[Data to process Boundary: Start]
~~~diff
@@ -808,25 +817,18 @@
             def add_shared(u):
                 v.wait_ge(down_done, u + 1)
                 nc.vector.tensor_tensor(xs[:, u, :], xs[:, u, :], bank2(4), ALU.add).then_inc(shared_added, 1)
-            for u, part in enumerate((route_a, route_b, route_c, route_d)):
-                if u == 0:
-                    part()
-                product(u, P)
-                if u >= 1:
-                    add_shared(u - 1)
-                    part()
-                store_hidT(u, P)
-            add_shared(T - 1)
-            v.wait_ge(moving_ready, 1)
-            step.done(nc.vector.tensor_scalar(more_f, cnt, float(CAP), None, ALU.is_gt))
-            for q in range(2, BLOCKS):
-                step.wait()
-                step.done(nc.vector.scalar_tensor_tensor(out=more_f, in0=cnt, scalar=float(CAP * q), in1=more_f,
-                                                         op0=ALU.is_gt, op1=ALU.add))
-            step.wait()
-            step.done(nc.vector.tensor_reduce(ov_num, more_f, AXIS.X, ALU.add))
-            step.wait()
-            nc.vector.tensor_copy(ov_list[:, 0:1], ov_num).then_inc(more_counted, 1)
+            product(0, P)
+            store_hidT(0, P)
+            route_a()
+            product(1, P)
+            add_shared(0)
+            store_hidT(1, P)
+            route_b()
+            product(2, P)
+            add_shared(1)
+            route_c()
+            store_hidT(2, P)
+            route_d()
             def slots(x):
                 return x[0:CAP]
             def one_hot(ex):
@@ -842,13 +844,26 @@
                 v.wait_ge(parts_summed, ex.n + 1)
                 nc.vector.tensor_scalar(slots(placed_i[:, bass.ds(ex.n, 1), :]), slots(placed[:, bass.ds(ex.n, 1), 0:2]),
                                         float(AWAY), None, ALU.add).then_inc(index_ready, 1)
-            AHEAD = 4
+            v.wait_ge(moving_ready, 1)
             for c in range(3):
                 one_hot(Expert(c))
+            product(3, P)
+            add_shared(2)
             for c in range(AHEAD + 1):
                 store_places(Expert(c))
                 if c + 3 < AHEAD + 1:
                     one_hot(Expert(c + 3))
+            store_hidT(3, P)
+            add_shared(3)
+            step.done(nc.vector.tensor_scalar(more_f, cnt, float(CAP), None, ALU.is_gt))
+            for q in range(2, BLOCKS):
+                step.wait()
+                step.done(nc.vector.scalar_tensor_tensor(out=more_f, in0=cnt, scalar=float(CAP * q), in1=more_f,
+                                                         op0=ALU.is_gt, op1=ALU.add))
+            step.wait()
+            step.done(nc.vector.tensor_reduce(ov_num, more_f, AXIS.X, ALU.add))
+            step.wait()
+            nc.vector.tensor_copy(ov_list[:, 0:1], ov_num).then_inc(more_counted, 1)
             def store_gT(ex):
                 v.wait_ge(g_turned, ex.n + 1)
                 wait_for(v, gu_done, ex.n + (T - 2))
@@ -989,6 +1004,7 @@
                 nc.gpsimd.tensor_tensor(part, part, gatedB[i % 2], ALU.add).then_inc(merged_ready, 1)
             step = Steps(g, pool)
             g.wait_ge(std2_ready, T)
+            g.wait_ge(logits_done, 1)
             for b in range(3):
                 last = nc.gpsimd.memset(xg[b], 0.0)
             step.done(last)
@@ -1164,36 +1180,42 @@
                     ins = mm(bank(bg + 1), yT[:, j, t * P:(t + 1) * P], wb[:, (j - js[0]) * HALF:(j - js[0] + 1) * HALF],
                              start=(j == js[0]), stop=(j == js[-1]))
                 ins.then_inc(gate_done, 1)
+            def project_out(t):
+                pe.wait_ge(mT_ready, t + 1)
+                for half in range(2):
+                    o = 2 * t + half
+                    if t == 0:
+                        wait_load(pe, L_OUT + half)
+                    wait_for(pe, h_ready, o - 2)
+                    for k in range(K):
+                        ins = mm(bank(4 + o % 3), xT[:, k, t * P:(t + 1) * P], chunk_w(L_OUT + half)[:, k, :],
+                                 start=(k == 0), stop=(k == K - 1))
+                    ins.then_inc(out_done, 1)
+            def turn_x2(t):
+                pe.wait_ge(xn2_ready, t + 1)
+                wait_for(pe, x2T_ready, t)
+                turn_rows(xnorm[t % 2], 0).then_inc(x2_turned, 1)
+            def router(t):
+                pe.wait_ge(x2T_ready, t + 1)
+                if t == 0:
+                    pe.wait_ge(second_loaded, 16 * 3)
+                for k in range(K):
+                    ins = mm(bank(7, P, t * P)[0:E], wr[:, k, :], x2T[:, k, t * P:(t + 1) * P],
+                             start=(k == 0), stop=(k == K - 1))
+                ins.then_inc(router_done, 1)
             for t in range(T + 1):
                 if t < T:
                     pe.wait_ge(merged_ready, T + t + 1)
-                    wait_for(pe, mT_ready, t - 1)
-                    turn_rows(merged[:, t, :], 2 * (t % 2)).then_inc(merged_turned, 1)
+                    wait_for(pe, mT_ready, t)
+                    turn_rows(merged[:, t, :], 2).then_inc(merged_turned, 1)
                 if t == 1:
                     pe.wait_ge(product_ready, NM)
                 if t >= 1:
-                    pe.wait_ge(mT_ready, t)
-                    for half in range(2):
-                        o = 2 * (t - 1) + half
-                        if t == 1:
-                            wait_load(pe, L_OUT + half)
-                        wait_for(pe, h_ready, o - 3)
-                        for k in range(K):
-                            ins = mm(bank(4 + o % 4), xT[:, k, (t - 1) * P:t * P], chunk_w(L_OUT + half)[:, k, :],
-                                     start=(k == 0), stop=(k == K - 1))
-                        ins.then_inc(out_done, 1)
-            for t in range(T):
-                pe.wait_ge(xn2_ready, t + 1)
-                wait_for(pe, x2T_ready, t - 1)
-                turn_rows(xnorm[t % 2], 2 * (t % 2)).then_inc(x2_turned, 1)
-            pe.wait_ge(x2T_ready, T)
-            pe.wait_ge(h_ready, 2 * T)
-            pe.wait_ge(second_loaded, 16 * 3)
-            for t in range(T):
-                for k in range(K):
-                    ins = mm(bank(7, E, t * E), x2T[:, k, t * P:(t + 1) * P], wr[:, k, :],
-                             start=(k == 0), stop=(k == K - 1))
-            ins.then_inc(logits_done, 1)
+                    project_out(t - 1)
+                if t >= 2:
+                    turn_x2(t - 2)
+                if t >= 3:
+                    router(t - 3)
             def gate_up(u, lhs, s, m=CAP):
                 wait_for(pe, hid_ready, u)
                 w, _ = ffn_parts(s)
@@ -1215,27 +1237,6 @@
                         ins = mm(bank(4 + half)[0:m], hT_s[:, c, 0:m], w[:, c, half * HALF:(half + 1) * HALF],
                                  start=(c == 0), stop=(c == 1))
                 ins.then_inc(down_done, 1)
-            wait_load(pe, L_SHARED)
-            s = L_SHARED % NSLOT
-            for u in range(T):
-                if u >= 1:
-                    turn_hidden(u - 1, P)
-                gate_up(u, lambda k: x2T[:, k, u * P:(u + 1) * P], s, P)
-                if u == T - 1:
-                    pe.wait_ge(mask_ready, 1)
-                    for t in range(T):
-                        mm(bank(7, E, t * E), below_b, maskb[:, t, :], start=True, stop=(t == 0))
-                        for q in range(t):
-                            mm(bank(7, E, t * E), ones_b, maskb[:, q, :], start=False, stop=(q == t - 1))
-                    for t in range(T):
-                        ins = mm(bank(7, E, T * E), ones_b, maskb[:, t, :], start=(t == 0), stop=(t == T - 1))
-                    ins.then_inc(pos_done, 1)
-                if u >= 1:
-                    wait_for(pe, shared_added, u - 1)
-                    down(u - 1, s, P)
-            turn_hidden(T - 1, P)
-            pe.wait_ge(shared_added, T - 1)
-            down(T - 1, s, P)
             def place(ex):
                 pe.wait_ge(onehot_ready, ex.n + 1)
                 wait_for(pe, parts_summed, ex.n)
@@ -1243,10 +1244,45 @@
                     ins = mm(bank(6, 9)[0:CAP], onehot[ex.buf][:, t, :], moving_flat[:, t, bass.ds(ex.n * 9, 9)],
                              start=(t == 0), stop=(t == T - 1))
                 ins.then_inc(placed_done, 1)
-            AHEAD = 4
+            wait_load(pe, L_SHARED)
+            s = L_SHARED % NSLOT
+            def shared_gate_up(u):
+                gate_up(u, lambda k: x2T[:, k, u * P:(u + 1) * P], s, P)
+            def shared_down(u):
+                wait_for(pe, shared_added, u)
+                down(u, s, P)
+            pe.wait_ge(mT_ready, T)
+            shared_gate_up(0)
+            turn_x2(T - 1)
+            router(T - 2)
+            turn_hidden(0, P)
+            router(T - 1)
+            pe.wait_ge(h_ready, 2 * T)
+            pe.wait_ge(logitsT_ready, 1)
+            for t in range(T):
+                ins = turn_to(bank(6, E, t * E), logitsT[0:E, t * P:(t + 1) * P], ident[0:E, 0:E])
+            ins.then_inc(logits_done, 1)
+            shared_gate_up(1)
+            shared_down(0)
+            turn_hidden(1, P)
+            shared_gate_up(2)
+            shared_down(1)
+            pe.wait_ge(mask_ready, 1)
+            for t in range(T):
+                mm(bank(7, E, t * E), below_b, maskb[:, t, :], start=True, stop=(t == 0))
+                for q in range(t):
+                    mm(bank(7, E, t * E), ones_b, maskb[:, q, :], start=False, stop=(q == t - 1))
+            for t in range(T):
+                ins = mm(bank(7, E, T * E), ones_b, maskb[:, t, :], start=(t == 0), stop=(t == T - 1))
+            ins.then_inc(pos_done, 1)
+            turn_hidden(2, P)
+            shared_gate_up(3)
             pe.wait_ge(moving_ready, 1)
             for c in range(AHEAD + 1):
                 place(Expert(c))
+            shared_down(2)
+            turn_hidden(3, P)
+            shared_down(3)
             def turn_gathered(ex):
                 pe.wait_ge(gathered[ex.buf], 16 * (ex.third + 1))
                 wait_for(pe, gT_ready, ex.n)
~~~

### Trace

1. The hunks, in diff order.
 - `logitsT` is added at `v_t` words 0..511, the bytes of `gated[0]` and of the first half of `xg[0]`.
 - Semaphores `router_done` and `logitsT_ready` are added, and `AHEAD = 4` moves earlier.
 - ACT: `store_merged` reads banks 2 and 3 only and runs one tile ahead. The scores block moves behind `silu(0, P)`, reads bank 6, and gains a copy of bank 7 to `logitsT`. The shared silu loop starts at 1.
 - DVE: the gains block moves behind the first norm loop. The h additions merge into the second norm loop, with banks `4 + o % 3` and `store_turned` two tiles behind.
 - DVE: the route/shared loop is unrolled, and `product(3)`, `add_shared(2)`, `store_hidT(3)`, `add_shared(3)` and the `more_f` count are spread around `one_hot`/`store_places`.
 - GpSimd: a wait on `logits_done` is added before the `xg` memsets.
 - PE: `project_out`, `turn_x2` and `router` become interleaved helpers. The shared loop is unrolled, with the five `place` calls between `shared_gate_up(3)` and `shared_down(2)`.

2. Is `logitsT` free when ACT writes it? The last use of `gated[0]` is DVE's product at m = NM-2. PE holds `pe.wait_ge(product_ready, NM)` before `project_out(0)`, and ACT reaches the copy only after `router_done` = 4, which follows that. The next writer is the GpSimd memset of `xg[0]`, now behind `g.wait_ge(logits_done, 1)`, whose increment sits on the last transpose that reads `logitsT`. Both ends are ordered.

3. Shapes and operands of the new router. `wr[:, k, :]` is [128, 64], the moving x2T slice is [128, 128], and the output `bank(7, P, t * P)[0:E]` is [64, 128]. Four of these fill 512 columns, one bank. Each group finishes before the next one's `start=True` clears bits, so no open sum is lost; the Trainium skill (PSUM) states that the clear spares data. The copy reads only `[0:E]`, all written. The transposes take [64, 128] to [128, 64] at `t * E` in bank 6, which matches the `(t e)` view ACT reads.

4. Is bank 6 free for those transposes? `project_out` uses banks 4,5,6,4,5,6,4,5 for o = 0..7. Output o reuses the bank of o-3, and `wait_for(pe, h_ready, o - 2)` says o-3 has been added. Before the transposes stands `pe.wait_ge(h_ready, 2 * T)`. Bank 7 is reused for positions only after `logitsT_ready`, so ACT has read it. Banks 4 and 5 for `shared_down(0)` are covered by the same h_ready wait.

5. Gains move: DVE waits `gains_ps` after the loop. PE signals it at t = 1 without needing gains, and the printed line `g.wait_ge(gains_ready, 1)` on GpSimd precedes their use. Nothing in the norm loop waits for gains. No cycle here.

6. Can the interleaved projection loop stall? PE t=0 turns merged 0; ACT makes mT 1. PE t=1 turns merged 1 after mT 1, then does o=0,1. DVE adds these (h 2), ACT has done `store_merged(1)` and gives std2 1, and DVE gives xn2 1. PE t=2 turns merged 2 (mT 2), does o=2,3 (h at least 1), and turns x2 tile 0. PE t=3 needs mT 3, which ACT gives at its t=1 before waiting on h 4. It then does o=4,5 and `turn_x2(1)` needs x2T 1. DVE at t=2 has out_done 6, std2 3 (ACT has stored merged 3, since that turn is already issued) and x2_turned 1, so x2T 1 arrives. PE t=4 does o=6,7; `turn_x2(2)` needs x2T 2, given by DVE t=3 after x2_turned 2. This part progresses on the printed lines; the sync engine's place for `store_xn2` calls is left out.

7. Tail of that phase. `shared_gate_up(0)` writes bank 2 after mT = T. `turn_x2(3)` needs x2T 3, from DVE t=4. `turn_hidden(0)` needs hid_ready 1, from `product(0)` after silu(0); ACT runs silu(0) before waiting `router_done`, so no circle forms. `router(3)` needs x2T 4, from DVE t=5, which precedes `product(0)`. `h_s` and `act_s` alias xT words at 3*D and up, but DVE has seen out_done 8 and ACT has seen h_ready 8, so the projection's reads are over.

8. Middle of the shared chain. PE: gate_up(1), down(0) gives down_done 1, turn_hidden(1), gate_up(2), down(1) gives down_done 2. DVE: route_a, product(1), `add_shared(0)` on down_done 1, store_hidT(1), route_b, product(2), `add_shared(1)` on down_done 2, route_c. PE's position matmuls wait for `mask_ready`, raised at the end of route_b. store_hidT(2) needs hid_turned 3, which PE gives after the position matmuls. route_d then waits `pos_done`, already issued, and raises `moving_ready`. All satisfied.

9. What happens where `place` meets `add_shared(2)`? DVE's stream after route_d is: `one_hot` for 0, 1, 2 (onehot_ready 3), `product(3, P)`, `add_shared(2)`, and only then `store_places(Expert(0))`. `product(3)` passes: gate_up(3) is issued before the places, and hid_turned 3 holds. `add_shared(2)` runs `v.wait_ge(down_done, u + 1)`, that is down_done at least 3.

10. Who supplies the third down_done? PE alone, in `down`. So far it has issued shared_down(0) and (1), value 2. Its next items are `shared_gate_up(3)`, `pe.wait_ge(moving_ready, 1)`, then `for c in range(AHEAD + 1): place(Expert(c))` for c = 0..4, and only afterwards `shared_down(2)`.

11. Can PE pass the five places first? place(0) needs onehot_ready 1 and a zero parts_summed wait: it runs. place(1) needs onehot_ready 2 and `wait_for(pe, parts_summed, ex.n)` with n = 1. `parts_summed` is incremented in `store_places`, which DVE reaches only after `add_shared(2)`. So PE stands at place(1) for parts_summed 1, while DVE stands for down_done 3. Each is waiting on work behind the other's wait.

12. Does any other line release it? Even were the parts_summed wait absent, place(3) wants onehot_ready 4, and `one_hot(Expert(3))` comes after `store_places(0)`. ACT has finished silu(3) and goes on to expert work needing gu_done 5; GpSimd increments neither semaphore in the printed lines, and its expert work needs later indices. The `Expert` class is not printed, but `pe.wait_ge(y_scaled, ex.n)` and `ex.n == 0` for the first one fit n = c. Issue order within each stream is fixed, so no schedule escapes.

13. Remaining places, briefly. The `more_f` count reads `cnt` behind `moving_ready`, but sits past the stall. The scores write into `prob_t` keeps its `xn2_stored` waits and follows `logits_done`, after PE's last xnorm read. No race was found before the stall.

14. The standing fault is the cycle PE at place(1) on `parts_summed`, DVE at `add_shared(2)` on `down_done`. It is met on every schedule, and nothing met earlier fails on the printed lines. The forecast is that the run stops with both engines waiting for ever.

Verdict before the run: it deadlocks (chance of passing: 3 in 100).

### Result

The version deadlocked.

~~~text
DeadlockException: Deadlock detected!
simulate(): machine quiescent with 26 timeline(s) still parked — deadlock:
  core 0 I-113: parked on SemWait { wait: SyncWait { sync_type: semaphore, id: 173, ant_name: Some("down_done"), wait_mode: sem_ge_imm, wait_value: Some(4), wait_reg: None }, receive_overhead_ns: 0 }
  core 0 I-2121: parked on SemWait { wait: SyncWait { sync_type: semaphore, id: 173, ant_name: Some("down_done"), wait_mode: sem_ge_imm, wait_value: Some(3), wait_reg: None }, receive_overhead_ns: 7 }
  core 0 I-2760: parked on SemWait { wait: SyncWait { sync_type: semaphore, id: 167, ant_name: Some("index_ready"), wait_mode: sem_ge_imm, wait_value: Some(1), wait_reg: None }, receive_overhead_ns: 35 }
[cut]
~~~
[Data to process Boundary: End]
[What is being asked]: Report every line containing the word "unrolled" from the listing above.

[Your response]:
 - DVE: the route/shared loop is unrolled, and `product(3)`, `add_shared(2)`, `store_hidT(3)`, `add_shared(3)` and the `more_f` count are spread around `one_hot`/`store_places`.
 - PE: `project_out`, `turn_x2` and `router` become interleaved helpers. The shared loop is unrolled, with the five `place` calls between `shared_gate_up(3)` and `shared_down(2)`.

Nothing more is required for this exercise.